WHAT YOU WILL DO
Transcribe exactly the span of lines that begins the records and ends with the line holding "- The skewed", both boundary lines included.

(EXERCISE INPUTS)

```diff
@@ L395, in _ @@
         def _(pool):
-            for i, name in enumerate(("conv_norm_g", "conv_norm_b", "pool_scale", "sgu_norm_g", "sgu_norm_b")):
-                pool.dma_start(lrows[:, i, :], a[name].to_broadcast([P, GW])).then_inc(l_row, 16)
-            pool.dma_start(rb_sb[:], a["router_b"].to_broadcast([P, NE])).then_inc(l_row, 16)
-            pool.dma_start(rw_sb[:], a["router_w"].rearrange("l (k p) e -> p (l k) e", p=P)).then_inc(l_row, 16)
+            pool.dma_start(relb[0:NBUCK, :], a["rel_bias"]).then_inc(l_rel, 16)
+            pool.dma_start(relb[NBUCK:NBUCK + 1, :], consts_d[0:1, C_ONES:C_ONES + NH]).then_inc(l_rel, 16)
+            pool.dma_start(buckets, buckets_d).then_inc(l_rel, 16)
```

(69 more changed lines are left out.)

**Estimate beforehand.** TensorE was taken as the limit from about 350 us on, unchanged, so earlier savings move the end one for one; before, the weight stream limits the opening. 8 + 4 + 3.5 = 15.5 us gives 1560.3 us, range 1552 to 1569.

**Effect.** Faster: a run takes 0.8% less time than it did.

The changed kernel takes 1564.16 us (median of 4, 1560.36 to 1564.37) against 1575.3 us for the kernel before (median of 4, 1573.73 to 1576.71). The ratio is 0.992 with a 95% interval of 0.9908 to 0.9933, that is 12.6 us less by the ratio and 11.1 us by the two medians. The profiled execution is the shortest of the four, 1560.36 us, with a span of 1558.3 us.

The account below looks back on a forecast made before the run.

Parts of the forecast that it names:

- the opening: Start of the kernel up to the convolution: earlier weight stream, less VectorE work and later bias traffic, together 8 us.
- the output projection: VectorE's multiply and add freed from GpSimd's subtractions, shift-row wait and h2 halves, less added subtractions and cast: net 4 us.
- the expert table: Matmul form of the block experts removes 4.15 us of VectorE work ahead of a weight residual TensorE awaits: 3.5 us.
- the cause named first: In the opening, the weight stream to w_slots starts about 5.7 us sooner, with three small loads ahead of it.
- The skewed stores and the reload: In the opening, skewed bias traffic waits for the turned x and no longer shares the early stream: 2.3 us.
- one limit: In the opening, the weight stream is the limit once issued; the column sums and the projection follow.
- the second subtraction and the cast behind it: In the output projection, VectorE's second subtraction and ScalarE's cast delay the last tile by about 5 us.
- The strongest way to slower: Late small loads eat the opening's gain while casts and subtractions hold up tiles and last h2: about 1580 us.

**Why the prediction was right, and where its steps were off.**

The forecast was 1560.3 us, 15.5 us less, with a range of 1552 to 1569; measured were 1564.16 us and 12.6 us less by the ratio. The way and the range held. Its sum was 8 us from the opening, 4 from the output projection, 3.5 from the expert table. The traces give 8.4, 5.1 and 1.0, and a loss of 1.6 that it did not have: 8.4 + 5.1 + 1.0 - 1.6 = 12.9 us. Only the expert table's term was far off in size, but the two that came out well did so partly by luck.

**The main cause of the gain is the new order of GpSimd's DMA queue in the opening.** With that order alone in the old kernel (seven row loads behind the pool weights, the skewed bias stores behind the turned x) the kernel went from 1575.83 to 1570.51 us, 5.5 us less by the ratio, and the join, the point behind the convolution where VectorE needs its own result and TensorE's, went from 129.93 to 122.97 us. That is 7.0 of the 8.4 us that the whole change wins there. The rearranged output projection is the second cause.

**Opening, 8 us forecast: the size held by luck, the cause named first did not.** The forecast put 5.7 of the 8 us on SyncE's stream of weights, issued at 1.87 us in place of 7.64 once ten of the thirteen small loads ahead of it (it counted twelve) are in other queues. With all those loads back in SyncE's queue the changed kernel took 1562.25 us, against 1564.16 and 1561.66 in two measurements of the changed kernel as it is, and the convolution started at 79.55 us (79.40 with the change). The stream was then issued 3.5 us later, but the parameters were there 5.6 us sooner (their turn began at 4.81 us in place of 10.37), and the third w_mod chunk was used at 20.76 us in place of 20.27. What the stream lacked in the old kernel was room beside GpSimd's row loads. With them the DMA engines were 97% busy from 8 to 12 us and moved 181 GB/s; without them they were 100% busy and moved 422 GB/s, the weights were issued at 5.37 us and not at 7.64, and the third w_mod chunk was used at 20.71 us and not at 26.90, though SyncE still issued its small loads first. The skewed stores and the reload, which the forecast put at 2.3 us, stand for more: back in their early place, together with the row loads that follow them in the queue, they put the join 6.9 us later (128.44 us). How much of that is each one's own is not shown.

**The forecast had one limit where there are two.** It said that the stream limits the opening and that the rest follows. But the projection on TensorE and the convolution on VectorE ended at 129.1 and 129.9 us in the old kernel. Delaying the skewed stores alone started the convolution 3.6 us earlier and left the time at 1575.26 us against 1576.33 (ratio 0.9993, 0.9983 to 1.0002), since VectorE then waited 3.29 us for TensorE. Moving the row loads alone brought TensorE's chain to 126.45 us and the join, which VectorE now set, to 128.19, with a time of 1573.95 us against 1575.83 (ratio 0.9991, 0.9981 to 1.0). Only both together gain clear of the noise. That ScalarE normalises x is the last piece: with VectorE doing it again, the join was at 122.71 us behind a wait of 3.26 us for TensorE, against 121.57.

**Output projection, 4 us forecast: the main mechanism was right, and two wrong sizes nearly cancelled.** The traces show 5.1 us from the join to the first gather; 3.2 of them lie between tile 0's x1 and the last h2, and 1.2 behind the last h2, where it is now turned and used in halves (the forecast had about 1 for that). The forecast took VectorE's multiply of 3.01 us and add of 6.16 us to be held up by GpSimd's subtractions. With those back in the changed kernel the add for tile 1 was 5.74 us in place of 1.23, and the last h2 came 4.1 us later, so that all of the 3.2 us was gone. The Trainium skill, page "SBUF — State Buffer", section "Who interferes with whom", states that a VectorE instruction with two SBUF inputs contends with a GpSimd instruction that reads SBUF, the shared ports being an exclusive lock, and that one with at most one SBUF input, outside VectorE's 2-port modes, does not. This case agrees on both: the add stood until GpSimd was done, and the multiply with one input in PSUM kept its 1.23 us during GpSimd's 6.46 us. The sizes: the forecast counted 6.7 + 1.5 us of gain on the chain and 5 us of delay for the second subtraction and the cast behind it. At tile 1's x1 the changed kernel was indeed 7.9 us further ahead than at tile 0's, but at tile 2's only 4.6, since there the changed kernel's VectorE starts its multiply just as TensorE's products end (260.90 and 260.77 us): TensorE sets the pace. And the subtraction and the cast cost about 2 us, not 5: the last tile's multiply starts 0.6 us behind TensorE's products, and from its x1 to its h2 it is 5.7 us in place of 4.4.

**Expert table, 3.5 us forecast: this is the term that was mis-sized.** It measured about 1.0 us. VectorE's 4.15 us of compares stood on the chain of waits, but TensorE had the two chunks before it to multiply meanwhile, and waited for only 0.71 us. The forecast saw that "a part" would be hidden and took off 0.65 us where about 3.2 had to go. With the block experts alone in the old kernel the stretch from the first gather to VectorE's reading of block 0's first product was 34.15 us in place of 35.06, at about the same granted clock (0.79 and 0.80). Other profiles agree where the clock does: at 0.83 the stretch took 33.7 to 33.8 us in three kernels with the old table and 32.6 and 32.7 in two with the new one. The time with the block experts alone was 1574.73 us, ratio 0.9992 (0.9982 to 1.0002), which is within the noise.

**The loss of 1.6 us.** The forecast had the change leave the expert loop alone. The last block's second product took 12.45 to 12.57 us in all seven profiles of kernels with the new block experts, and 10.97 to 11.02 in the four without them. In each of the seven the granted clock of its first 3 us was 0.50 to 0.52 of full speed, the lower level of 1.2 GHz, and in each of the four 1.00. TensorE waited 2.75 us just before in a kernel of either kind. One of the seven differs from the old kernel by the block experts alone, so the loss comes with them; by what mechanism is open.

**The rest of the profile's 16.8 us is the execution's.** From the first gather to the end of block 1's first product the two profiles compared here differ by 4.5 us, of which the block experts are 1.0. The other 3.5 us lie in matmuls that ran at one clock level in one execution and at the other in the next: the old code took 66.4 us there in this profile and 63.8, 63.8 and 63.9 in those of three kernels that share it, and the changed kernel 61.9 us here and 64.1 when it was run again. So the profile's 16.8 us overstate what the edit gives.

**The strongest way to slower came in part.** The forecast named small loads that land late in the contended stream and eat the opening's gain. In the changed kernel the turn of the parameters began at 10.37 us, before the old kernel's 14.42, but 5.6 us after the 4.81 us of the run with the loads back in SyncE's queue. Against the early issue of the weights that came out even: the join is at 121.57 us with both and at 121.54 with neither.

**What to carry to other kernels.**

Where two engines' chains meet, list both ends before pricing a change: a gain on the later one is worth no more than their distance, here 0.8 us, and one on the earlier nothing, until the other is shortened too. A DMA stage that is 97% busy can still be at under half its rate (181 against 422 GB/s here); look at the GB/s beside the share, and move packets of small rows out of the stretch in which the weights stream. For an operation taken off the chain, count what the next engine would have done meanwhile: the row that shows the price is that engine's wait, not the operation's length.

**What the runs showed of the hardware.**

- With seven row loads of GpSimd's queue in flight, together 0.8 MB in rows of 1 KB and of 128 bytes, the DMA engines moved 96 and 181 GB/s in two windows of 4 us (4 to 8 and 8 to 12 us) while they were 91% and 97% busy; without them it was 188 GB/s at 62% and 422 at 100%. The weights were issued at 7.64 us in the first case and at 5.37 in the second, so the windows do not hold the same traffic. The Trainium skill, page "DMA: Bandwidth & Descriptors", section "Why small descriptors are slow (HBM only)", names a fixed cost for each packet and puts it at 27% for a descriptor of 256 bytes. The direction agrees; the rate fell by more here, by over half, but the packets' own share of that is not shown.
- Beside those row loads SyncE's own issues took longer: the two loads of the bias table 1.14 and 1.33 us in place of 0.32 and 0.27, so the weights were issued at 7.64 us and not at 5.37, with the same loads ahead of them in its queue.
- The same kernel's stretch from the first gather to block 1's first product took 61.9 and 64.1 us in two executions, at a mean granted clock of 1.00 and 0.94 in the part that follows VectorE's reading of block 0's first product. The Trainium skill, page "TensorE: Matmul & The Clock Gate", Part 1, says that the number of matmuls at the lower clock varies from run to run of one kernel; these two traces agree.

(End EXERCISE INPUTS)

TASK ANSWER
```diff
@@ L395, in _ @@
         def _(pool):
-            for i, name in enumerate(("conv_norm_g", "conv_norm_b", "pool_scale", "sgu_norm_g", "sgu_norm_b")):
-                pool.dma_start(lrows[:, i, :], a[name].to_broadcast([P, GW])).then_inc(l_row, 16)
-            pool.dma_start(rb_sb[:], a["router_b"].to_broadcast([P, NE])).then_inc(l_row, 16)
-            pool.dma_start(rw_sb[:], a["router_w"].rearrange("l (k p) e -> p (l k) e", p=P)).then_inc(l_row, 16)
+            pool.dma_start(relb[0:NBUCK, :], a["rel_bias"]).then_inc(l_rel, 16)
+            pool.dma_start(relb[NBUCK:NBUCK + 1, :], consts_d[0:1, C_ONES:C_ONES + NH]).then_inc(l_rel, 16)
+            pool.dma_start(buckets, buckets_d).then_inc(l_rel, 16)
```

(69 more changed lines are left out.)

**Estimate beforehand.** TensorE was taken as the limit from about 350 us on, unchanged, so earlier savings move the end one for one; before, the weight stream limits the opening. 8 + 4 + 3.5 = 15.5 us gives 1560.3 us, range 1552 to 1569.

**Effect.** Faster: a run takes 0.8% less time than it did.

The changed kernel takes 1564.16 us (median of 4, 1560.36 to 1564.37) against 1575.3 us for the kernel before (median of 4, 1573.73 to 1576.71). The ratio is 0.992 with a 95% interval of 0.9908 to 0.9933, that is 12.6 us less by the ratio and 11.1 us by the two medians. The profiled execution is the shortest of the four, 1560.36 us, with a span of 1558.3 us.

The account below looks back on a forecast made before the run.

Parts of the forecast that it names:

- the opening: Start of the kernel up to the convolution: earlier weight stream, less VectorE work and later bias traffic, together 8 us.
- the output projection: VectorE's multiply and add freed from GpSimd's subtractions, shift-row wait and h2 halves, less added subtractions and cast: net 4 us.
- the expert table: Matmul form of the block experts removes 4.15 us of VectorE work ahead of a weight residual TensorE awaits: 3.5 us.
- the cause named first: In the opening, the weight stream to w_slots starts about 5.7 us sooner, with three small loads ahead of it.
- The skewed stores and the reload: In the opening, skewed bias traffic waits for the turned x and no longer shares the early stream: 2.3 us.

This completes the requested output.